[Supplied entries]

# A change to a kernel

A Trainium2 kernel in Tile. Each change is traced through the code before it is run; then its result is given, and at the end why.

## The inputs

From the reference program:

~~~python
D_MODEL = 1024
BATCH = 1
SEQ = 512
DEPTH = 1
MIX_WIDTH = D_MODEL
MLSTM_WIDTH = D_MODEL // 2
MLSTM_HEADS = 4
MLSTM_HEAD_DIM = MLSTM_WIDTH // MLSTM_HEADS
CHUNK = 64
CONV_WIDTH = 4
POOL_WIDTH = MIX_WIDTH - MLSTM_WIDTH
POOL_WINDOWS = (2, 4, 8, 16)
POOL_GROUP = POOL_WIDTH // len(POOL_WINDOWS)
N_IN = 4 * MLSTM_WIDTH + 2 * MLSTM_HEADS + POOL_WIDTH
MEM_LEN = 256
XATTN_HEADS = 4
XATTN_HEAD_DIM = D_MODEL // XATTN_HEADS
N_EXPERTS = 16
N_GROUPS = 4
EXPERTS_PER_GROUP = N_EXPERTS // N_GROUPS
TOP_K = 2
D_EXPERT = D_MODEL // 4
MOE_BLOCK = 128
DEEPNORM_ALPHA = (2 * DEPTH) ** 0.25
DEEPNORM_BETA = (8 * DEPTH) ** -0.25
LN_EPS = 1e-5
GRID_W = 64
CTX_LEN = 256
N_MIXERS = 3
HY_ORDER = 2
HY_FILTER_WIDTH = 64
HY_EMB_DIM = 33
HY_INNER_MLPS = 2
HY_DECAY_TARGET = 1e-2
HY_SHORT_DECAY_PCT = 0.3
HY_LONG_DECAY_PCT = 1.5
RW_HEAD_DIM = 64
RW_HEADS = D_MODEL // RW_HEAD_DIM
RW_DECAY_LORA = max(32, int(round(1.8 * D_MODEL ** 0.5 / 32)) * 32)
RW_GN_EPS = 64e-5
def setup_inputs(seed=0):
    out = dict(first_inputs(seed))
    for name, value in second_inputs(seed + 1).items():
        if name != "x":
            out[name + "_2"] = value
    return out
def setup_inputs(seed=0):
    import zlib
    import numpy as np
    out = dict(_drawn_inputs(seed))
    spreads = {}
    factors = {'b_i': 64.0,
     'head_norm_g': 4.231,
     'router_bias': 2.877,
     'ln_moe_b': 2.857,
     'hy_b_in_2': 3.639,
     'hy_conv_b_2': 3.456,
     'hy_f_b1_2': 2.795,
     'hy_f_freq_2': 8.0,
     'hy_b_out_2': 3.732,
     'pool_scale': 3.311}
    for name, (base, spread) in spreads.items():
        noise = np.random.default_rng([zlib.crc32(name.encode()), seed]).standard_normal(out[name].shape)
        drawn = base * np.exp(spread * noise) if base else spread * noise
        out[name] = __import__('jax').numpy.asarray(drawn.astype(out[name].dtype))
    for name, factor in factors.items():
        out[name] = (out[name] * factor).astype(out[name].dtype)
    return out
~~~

[/Supplied entries]

> _Aim of the exercise_: All of the data above needs to be retyped exactly, with each line as it stands.

> _Answer to this task_:
# A change to a kernel

A Trainium2 kernel in Tile. Each change is traced through the code before it is run; then its result is given, and at the end why.

## The inputs

From the reference program:

~~~python
D_MODEL = 1024
BATCH = 1
SEQ = 512
DEPTH = 1
MIX_WIDTH = D_MODEL
MLSTM_WIDTH = D_MODEL // 2
MLSTM_HEADS = 4
MLSTM_HEAD_DIM = MLSTM_WIDTH // MLSTM_HEADS
CHUNK = 64
CONV_WIDTH = 4
POOL_WIDTH = MIX_WIDTH - MLSTM_WIDTH
POOL_WINDOWS = (2, 4, 8, 16)
POOL_GROUP = POOL_WIDTH // len(POOL_WINDOWS)
N_IN = 4 * MLSTM_WIDTH + 2 * MLSTM_HEADS + POOL_WIDTH
MEM_LEN = 256
XATTN_HEADS = 4
XATTN_HEAD_DIM = D_MODEL // XATTN_HEADS
N_EXPERTS = 16
N_GROUPS = 4
EXPERTS_PER_GROUP = N_EXPERTS // N_GROUPS
TOP_K = 2
D_EXPERT = D_MODEL // 4
MOE_BLOCK = 128
DEEPNORM_ALPHA = (2 * DEPTH) ** 0.25
DEEPNORM_BETA = (8 * DEPTH) ** -0.25
LN_EPS = 1e-5
GRID_W = 64
CTX_LEN = 256
N_MIXERS = 3
HY_ORDER = 2
HY_FILTER_WIDTH = 64
HY_EMB_DIM = 33
HY_INNER_MLPS = 2
HY_DECAY_TARGET = 1e-2
HY_SHORT_DECAY_PCT = 0.3
HY_LONG_DECAY_PCT = 1.5
RW_HEAD_DIM = 64
RW_HEADS = D_MODEL // RW_HEAD_DIM
RW_DECAY_LORA = max(32, int(round(1.8 * D_MODEL ** 0.5 / 32)) * 32)
RW_GN_EPS = 64e-5
def setup_inputs(seed=0):
    out = dict(first_inputs(seed))
    for name, value in second_inputs(seed + 1).items():
        if name != "x":
            out[name + "_2"] = value
    return out
def setup_inputs(seed=0):
    import zlib
    import numpy as np
    out = dict(_drawn_inputs(seed))
    spreads = {}
    factors = {'b_i': 64.0,
     'head_norm_g': 4.231,
     'router_bias': 2.877,
     'ln_moe_b': 2.857,
     'hy_b_in_2': 3.639,
     'hy_conv_b_2': 3.456,
     'hy_f_b1_2': 2.795,
     'hy_f_freq_2': 8.0,
     'hy_b_out_2': 3.732,
     'pool_scale': 3.311}
    for name, (base, spread) in spreads.items():
        noise = np.random.default_rng([zlib.crc32(name.encode()), seed]).standard_normal(out[name].shape)
        drawn = base * np.exp(spread * noise) if base else spread * noise
        out[name] = __import__('jax').numpy.asarray(drawn.astype(out[name].dtype))
    for name, factor in factors.items():
        out[name] = (out[name] * factor).astype(out[name].dtype)
    return out
~~~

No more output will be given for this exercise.